** Opening Material provided block **
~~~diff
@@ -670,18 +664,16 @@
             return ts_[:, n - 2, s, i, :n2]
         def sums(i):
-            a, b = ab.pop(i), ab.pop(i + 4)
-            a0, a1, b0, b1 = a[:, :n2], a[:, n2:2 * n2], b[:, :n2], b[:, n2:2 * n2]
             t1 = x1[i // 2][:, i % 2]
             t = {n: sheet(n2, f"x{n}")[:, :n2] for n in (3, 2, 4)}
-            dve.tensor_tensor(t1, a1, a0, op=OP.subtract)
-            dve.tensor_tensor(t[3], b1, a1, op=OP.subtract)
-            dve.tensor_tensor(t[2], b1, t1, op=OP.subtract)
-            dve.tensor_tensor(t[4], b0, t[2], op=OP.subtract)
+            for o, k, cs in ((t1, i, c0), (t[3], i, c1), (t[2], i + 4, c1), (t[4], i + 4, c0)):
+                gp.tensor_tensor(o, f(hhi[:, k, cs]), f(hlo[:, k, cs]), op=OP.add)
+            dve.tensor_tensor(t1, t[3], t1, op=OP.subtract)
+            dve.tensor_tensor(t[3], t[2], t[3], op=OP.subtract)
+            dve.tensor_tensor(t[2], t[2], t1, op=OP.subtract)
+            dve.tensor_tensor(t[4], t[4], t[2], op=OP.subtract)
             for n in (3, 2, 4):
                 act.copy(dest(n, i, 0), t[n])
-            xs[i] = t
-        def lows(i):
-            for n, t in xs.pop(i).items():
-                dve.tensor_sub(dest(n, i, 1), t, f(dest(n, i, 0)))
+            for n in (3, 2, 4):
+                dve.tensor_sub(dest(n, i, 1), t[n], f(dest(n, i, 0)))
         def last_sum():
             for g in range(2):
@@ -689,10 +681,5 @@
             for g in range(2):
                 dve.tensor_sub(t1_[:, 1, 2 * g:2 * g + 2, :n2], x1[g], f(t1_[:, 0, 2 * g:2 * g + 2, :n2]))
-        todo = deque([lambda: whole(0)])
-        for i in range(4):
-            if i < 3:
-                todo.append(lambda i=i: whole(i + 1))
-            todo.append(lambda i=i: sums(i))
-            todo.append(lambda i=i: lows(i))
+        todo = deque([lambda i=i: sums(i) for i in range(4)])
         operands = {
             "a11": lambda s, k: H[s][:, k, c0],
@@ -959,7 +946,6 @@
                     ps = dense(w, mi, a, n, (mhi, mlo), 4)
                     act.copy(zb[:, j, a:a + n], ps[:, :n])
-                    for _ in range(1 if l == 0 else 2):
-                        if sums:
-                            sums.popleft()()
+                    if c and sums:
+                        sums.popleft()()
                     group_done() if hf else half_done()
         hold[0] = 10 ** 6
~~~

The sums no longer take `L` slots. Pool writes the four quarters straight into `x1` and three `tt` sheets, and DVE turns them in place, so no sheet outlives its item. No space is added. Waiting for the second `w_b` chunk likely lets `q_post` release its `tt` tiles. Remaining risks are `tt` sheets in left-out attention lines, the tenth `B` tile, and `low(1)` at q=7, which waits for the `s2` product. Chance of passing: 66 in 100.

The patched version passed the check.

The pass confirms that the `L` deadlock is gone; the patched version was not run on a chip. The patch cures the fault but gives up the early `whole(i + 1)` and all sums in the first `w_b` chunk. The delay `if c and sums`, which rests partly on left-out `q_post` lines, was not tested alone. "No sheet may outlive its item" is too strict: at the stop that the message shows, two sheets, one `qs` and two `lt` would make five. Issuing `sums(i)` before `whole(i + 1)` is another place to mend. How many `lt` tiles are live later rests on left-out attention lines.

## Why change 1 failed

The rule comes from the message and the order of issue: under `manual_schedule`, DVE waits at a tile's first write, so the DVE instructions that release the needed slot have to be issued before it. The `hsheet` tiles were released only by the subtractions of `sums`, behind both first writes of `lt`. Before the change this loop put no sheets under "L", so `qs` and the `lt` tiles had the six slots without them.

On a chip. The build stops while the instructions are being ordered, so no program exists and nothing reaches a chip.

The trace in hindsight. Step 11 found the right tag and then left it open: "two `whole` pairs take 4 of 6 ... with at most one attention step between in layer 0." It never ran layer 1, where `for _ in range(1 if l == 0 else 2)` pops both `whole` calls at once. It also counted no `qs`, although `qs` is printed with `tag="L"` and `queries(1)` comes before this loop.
** Closing Material provided block **
Assignment
Retype the entries above. Match them exactly.

Your response
~~~diff
@@ -670,18 +664,16 @@
             return ts_[:, n - 2, s, i, :n2]
         def sums(i):
-            a, b = ab.pop(i), ab.pop(i + 4)
-            a0, a1, b0, b1 = a[:, :n2], a[:, n2:2 * n2], b[:, :n2], b[:, n2:2 * n2]
             t1 = x1[i // 2][:, i % 2]
             t = {n: sheet(n2, f"x{n}")[:, :n2] for n in (3, 2, 4)}
-            dve.tensor_tensor(t1, a1, a0, op=OP.subtract)
-            dve.tensor_tensor(t[3], b1, a1, op=OP.subtract)
-            dve.tensor_tensor(t[2], b1, t1, op=OP.subtract)
-            dve.tensor_tensor(t[4], b0, t[2], op=OP.subtract)
+            for o, k, cs in ((t1, i, c0), (t[3], i, c1), (t[2], i + 4, c1), (t[4], i + 4, c0)):
+                gp.tensor_tensor(o, f(hhi[:, k, cs]), f(hlo[:, k, cs]), op=OP.add)
+            dve.tensor_tensor(t1, t[3], t1, op=OP.subtract)
+            dve.tensor_tensor(t[3], t[2], t[3], op=OP.subtract)
+            dve.tensor_tensor(t[2], t[2], t1, op=OP.subtract)
+            dve.tensor_tensor(t[4], t[4], t[2], op=OP.subtract)
             for n in (3, 2, 4):
                 act.copy(dest(n, i, 0), t[n])
-            xs[i] = t
-        def lows(i):
-            for n, t in xs.pop(i).items():
-                dve.tensor_sub(dest(n, i, 1), t, f(dest(n, i, 0)))
+            for n in (3, 2, 4):
+                dve.tensor_sub(dest(n, i, 1), t[n], f(dest(n, i, 0)))
         def last_sum():
             for g in range(2):
@@ -689,10 +681,5 @@
             for g in range(2):
                 dve.tensor_sub(t1_[:, 1, 2 * g:2 * g + 2, :n2], x1[g], f(t1_[:, 0, 2 * g:2 * g + 2, :n2]))
-        todo = deque([lambda: whole(0)])
-        for i in range(4):
-            if i < 3:
-                todo.append(lambda i=i: whole(i + 1))
-            todo.append(lambda i=i: sums(i))
-            todo.append(lambda i=i: lows(i))
+        todo = deque([lambda i=i: sums(i) for i in range(4)])
         operands = {
             "a11": lambda s, k: H[s][:, k, c0],
@@ -959,7 +946,6 @@
                     ps = dense(w, mi, a, n, (mhi, mlo), 4)
                     act.copy(zb[:, j, a:a + n], ps[:, :n])
-                    for _ in range(1 if l == 0 else 2):
-                        if sums:
-                            sums.popleft()()
+                    if c and sums:
+                        sums.popleft()()
                     group_done() if hf else half_done()
         hold[0] = 10 ** 6
~~~

The sums no longer take `L` slots. Pool writes the four quarters straight into `x1` and three `tt` sheets, and DVE turns them in place, so no sheet outlives its item. No space is added. Waiting for the second `w_b` chunk likely lets `q_post` release its `tt` tiles. Remaining risks are `tt` sheets in left-out attention lines, the tenth `B` tile, and `low(1)` at q=7, which waits for the `s2` product. Chance of passing: 66 in 100.

The patched version passed the check.

The pass confirms that the `L` deadlock is gone; the patched version was not run on a chip. The patch cures the fault but gives up the early `whole(i + 1)` and all sums in the first `w_b` chunk. The delay `if c and sums`, which rests partly on left-out `q_post` lines, was not tested alone. "No sheet may outlive its item" is too strict: at the stop that the message shows, two sheets, one `qs` and two `lt` would make five. Issuing `sums(i)` before `whole(i + 1)` is another place to mend. How many `lt` tiles are live later rests on left-out attention lines.

## Why change 1 failed

The rule comes from the message and the order of issue: under `manual_schedule`, DVE waits at a tile's first write, so the DVE instructions that release the needed slot have to be issued before it. The `hsheet` tiles were released only by the subtractions of `sums`, behind both first writes of `lt`. Before the change this loop put no sheets under "L", so `qs` and the `lt` tiles had the six slots without them.

On a chip. The build stops while the instructions are being ordered, so no program exists and nothing reaches a chip.

The trace in hindsight. Step 11 found the right tag and then left it open: "two `whole` pairs take 4 of 6 ... with at most one attention step between in layer 0." It never ran layer 1, where `for _ in range(1 if l == 0 else 2)` pops both `whole` calls at once. It also counted no `qs`, although `qs` is printed with `tag="L"` and `queries(1)` comes before this loop.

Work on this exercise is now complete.